START Available data
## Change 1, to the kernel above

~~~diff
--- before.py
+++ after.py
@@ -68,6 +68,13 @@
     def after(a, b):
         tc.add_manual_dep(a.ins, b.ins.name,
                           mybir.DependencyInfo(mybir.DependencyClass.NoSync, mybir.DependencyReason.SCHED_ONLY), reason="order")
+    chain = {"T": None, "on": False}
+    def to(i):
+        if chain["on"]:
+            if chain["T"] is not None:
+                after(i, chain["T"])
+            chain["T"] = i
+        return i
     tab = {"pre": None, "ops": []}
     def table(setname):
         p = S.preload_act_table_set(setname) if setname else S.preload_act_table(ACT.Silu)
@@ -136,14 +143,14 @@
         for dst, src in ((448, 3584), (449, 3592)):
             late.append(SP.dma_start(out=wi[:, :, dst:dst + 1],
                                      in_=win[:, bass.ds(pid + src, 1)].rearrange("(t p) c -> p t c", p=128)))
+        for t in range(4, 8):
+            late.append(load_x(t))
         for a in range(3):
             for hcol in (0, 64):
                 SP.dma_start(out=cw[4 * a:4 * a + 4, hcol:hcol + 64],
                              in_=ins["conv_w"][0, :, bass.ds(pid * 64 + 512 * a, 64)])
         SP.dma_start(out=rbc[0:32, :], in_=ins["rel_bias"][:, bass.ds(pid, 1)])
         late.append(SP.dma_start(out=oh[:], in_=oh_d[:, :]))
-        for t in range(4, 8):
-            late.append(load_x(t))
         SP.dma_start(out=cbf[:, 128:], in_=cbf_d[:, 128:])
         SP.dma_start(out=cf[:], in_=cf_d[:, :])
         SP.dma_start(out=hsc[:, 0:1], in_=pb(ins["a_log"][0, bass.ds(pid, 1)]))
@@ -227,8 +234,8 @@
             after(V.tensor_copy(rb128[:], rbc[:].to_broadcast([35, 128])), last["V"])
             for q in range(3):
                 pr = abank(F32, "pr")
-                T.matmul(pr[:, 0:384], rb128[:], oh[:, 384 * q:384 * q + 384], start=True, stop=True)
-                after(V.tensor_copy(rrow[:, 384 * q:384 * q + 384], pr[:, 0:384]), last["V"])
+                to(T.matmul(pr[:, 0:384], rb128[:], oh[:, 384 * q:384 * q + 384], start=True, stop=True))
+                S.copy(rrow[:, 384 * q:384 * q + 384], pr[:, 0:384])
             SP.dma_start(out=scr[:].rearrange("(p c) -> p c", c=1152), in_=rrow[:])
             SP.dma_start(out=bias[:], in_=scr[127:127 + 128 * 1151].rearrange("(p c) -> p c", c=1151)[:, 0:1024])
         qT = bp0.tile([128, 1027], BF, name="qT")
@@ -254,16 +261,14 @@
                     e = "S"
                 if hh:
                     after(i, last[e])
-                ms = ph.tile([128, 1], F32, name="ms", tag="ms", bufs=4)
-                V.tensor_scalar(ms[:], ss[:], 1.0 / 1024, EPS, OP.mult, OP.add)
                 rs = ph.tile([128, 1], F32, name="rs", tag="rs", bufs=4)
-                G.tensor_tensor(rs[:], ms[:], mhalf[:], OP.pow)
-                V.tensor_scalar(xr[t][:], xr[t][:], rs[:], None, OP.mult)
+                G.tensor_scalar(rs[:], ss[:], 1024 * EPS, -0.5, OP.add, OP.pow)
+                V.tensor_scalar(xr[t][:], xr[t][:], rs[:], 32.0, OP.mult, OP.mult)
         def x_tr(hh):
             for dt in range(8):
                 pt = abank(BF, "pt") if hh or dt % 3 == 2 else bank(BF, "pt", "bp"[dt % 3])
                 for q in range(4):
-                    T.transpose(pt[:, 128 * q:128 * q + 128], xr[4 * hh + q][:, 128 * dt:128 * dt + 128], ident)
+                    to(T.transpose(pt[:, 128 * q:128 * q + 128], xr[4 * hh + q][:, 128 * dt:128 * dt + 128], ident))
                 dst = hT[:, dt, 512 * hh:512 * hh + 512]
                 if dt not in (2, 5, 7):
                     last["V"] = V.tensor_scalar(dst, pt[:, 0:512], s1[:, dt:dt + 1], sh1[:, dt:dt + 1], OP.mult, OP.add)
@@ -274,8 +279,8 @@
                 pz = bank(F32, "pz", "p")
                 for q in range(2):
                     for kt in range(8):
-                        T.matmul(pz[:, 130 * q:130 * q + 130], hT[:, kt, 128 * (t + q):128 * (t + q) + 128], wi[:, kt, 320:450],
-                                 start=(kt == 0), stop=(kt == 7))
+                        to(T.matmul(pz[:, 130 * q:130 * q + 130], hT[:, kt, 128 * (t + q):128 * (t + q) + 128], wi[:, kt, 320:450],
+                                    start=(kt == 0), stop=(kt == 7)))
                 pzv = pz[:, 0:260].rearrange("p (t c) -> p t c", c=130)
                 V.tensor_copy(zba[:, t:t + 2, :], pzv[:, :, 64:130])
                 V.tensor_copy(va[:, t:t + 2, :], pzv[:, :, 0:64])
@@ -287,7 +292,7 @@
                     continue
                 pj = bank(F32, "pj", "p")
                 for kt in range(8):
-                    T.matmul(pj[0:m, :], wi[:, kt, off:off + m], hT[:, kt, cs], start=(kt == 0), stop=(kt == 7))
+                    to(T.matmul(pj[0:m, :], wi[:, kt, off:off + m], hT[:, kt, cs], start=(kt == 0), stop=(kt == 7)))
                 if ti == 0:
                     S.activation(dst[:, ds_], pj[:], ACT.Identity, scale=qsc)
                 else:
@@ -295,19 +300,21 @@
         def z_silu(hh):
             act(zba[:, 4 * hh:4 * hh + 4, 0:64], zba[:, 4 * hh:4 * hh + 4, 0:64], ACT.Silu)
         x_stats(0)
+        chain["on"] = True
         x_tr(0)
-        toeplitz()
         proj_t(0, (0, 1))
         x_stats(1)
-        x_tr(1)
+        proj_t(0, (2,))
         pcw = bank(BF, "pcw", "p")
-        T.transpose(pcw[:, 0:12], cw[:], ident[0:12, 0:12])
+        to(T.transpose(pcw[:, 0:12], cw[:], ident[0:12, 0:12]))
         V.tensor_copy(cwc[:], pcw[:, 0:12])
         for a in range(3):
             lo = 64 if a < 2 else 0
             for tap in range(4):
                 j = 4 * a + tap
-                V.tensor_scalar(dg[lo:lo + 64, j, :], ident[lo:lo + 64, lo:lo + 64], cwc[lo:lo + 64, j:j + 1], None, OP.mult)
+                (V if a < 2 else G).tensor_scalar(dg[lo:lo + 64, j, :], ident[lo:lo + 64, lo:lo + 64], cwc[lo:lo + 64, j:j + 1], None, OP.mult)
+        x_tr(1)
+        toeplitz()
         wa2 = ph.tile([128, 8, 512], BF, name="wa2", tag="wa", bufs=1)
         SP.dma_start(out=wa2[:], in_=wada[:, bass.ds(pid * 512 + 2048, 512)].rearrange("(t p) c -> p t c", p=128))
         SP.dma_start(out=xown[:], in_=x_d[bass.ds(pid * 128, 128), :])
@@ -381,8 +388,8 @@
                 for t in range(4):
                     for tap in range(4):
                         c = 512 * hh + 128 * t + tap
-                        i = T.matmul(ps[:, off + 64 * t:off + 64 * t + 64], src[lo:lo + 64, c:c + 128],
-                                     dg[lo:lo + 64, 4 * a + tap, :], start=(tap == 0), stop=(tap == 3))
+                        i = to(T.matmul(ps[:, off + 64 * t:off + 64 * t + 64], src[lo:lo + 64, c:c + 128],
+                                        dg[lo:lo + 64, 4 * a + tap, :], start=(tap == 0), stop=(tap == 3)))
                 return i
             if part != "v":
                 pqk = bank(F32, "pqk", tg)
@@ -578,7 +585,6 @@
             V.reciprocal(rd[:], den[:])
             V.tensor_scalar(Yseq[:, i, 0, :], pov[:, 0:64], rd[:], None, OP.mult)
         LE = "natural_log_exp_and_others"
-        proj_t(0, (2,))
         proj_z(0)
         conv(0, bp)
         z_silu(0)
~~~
END Available data
__Goal of the exercise__. Everything from the first line of the records through the line holding "p = S.preload_act_table_set(setname)" is to be transcribed exactly; leave out all other lines.

__Task result__.
## Change 1, to the kernel above

~~~diff
--- before.py
+++ after.py
@@ -68,6 +68,13 @@
     def after(a, b):
         tc.add_manual_dep(a.ins, b.ins.name,
                           mybir.DependencyInfo(mybir.DependencyClass.NoSync, mybir.DependencyReason.SCHED_ONLY), reason="order")
+    chain = {"T": None, "on": False}
+    def to(i):
+        if chain["on"]:
+            if chain["T"] is not None:
+                after(i, chain["T"])
+            chain["T"] = i
+        return i
     tab = {"pre": None, "ops": []}
     def table(setname):
         p = S.preload_act_table_set(setname) if setname else S.preload_act_table(ACT.Silu)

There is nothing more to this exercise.